Action item
Among the entries below, one line contains "(DEPTH, D_MODEL, N_MOD" and another contains "D_MODEL, D_MODEL), D_MODEL". Transcribe those two lines and every line between them, exactly.

Recorded information
- Opening Delimiter -
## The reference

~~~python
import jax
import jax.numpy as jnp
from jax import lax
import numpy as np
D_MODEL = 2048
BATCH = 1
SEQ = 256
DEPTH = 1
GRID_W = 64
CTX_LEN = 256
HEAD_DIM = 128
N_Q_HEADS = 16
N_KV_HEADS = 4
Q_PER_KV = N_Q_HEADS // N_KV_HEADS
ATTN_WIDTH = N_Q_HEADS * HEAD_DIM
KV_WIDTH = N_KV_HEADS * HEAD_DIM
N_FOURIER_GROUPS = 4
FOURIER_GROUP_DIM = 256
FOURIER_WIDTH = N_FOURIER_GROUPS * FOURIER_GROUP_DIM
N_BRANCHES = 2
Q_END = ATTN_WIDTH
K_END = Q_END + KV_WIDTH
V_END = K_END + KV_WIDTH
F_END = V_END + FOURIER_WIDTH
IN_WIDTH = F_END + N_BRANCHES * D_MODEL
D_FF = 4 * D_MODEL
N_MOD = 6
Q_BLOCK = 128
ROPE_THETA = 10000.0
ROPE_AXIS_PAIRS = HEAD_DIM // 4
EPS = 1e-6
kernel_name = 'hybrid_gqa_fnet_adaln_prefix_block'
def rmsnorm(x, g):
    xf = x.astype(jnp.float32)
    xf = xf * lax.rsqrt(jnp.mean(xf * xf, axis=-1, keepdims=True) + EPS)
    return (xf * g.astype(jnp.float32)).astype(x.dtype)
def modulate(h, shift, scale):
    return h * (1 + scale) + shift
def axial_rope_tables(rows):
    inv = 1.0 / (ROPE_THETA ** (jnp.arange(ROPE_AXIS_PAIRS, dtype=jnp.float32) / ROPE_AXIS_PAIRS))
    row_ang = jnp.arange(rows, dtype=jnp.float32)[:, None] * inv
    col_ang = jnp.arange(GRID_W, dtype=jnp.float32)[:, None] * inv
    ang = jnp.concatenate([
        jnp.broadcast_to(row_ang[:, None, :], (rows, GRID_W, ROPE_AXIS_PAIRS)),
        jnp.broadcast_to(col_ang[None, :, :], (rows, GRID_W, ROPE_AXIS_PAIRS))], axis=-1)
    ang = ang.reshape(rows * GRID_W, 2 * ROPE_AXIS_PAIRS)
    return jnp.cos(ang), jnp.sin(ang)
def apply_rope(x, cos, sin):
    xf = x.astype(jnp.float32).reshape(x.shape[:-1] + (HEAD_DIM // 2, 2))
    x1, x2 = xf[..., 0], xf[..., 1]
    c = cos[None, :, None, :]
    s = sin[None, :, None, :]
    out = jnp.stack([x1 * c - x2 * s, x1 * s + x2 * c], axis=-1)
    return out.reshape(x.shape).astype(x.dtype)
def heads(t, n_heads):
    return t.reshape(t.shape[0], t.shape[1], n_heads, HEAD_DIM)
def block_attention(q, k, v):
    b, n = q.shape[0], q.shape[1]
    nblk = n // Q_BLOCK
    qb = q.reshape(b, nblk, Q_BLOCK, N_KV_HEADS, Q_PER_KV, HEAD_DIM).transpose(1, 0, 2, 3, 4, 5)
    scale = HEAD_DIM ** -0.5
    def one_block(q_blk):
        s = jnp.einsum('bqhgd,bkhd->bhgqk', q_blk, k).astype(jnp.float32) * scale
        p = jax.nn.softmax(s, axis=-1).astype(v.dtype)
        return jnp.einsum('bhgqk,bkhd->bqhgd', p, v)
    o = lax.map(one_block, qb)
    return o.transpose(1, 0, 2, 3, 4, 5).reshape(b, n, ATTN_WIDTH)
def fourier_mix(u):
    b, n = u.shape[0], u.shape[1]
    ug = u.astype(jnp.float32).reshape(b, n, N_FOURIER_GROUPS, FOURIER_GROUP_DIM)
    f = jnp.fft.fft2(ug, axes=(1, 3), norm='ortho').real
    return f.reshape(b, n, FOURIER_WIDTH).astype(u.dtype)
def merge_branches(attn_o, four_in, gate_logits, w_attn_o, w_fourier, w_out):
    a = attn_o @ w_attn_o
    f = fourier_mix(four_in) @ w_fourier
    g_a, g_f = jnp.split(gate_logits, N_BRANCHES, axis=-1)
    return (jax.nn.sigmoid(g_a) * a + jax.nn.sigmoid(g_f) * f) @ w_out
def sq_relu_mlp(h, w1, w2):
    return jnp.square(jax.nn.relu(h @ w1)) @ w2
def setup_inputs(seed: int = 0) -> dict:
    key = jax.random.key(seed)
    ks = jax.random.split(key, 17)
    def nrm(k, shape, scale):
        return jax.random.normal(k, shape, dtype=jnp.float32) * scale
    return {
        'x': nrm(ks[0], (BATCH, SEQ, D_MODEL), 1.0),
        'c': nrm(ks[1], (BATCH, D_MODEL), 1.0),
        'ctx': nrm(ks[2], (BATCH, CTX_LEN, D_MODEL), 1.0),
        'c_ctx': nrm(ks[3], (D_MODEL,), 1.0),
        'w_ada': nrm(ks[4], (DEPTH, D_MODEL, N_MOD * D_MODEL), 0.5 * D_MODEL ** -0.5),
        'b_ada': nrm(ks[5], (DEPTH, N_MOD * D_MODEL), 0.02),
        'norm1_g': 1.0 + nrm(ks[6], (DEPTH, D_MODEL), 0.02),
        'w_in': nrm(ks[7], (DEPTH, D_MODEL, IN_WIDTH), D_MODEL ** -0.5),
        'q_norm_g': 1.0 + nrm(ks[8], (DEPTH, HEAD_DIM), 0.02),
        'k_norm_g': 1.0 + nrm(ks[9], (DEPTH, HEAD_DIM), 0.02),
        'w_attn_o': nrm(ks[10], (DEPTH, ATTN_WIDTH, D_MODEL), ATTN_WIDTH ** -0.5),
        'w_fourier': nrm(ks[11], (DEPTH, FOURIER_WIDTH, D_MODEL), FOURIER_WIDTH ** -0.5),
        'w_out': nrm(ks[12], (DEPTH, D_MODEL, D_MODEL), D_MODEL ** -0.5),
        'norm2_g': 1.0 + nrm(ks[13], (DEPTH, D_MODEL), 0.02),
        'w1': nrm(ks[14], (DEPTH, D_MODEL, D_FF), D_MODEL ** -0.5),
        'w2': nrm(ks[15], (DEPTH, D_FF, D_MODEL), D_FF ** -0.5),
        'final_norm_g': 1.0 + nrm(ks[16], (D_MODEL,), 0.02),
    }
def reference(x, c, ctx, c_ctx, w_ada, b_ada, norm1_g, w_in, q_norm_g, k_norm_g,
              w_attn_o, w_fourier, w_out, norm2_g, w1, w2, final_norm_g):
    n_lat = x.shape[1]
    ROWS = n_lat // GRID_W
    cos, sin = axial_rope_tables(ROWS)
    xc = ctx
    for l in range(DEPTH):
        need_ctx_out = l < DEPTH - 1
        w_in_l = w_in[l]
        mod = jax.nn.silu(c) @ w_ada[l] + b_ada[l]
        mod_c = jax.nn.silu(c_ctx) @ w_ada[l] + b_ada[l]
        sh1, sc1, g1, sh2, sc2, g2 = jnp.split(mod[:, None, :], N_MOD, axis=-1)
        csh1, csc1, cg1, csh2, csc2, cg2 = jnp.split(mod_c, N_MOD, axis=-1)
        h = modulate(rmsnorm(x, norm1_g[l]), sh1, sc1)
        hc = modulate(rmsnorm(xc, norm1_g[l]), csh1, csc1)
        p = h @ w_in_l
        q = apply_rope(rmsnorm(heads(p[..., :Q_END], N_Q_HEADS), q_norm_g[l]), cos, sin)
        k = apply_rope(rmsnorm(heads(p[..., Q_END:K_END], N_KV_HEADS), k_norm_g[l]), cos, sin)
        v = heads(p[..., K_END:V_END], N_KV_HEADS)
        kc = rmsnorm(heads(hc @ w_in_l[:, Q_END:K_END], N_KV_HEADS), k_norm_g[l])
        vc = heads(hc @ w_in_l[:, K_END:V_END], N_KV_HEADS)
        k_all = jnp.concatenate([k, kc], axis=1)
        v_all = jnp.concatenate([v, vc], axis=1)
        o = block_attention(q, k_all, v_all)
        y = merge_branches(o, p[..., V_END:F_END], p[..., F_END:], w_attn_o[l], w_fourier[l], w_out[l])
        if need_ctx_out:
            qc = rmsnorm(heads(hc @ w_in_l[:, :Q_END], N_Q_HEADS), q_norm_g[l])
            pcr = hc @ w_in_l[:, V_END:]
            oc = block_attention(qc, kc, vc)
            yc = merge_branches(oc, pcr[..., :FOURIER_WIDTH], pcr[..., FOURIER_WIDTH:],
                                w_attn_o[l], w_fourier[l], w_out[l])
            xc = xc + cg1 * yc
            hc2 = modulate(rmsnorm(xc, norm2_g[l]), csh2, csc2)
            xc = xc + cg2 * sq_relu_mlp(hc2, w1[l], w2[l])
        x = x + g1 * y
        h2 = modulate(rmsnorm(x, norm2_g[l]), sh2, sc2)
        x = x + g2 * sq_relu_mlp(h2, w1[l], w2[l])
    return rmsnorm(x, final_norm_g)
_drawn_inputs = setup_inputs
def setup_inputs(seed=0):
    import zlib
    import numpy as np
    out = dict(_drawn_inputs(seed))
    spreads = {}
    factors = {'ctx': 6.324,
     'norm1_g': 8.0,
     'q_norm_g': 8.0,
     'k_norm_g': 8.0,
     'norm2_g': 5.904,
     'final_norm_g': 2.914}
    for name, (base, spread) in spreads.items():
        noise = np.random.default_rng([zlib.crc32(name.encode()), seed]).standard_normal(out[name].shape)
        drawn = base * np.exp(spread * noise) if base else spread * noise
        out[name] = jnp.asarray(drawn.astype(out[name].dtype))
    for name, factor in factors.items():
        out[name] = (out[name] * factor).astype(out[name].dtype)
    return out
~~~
- Closing Delimiter -
Output for this exercise
        'w_ada': nrm(ks[4], (DEPTH, D_MODEL, N_MOD * D_MODEL), 0.5 * D_MODEL ** -0.5),
        'b_ada': nrm(ks[5], (DEPTH, N_MOD * D_MODEL), 0.02),
        'norm1_g': 1.0 + nrm(ks[6], (DEPTH, D_MODEL), 0.02),
        'w_in': nrm(ks[7], (DEPTH, D_MODEL, IN_WIDTH), D_MODEL ** -0.5),
        'q_norm_g': 1.0 + nrm(ks[8], (DEPTH, HEAD_DIM), 0.02),
        'k_norm_g': 1.0 + nrm(ks[9], (DEPTH, HEAD_DIM), 0.02),
        'w_attn_o': nrm(ks[10], (DEPTH, ATTN_WIDTH, D_MODEL), ATTN_WIDTH ** -0.5),
        'w_fourier': nrm(ks[11], (DEPTH, FOURIER_WIDTH, D_MODEL), FOURIER_WIDTH ** -0.5),
        'w_out': nrm(ks[12], (DEPTH, D_MODEL, D_MODEL), D_MODEL ** -0.5),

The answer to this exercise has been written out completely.